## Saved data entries
:::::
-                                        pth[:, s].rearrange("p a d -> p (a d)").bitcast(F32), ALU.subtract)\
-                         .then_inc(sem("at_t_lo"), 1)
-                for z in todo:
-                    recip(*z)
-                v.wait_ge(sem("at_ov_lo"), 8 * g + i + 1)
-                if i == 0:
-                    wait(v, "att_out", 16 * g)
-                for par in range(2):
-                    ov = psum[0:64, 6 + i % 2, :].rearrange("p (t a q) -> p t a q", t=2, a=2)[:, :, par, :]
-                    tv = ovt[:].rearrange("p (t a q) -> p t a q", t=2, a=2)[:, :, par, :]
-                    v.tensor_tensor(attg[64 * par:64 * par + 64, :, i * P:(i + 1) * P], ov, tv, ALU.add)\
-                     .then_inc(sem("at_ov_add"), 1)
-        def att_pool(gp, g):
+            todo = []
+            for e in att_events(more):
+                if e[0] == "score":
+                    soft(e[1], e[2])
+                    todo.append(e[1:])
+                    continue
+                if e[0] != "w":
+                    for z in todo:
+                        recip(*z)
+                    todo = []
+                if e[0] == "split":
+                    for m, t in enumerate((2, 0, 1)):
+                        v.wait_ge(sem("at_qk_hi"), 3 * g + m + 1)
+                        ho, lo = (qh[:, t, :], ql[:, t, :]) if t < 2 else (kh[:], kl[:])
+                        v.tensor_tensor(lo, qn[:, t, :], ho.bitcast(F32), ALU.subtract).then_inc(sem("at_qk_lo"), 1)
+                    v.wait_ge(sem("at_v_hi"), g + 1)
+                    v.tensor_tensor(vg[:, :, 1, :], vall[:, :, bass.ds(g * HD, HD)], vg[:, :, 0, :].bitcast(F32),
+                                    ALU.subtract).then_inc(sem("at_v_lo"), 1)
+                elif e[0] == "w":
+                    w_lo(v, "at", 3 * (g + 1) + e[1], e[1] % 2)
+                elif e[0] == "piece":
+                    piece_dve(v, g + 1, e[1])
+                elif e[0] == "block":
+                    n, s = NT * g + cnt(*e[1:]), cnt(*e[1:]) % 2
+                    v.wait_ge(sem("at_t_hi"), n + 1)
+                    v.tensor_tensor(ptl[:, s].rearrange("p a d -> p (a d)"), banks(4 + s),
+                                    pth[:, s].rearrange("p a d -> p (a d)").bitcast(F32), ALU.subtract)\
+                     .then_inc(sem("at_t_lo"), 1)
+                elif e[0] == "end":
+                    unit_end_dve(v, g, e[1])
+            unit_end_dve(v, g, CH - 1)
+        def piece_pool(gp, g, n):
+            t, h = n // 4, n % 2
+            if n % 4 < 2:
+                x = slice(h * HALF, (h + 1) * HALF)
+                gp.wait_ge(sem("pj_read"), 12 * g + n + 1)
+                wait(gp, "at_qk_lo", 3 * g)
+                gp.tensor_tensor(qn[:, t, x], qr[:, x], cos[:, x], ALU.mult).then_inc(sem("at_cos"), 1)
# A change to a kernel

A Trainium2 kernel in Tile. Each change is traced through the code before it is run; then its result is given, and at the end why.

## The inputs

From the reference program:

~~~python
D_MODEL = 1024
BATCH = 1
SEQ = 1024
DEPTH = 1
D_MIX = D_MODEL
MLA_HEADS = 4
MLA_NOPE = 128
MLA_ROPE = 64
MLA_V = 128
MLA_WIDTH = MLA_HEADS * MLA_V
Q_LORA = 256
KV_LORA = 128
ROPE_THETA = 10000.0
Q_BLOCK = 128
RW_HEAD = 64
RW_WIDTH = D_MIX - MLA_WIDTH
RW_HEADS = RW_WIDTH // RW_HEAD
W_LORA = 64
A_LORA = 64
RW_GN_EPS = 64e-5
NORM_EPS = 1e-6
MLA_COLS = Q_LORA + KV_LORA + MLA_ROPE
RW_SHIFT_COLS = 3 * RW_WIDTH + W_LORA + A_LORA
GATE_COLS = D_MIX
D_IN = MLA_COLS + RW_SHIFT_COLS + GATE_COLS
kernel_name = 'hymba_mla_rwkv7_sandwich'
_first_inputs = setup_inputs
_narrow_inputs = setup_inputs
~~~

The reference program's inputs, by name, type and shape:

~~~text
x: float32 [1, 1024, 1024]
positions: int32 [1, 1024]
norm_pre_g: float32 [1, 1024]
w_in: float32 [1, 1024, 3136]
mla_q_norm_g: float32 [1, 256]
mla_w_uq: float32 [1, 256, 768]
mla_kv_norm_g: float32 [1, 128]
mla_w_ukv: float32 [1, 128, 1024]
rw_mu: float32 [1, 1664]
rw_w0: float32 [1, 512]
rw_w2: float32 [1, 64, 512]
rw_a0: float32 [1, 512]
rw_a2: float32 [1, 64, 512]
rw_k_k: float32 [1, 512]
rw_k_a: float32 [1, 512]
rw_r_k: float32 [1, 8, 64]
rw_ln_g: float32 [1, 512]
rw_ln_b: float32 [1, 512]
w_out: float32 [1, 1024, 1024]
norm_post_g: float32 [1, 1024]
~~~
:::::
## What is expected
The expected output is the lines from the one holding "rw_k_a: float32 [1, 512]" through the last line of the data, exactly as they appear, with nothing before or after.

## Answer box
rw_k_a: float32 [1, 512]
rw_r_k: float32 [1, 8, 64]
rw_ln_g: float32 [1, 512]
rw_ln_b: float32 [1, 512]
w_out: float32 [1, 1024, 1024]
norm_post_g: float32 [1, 1024]
~~~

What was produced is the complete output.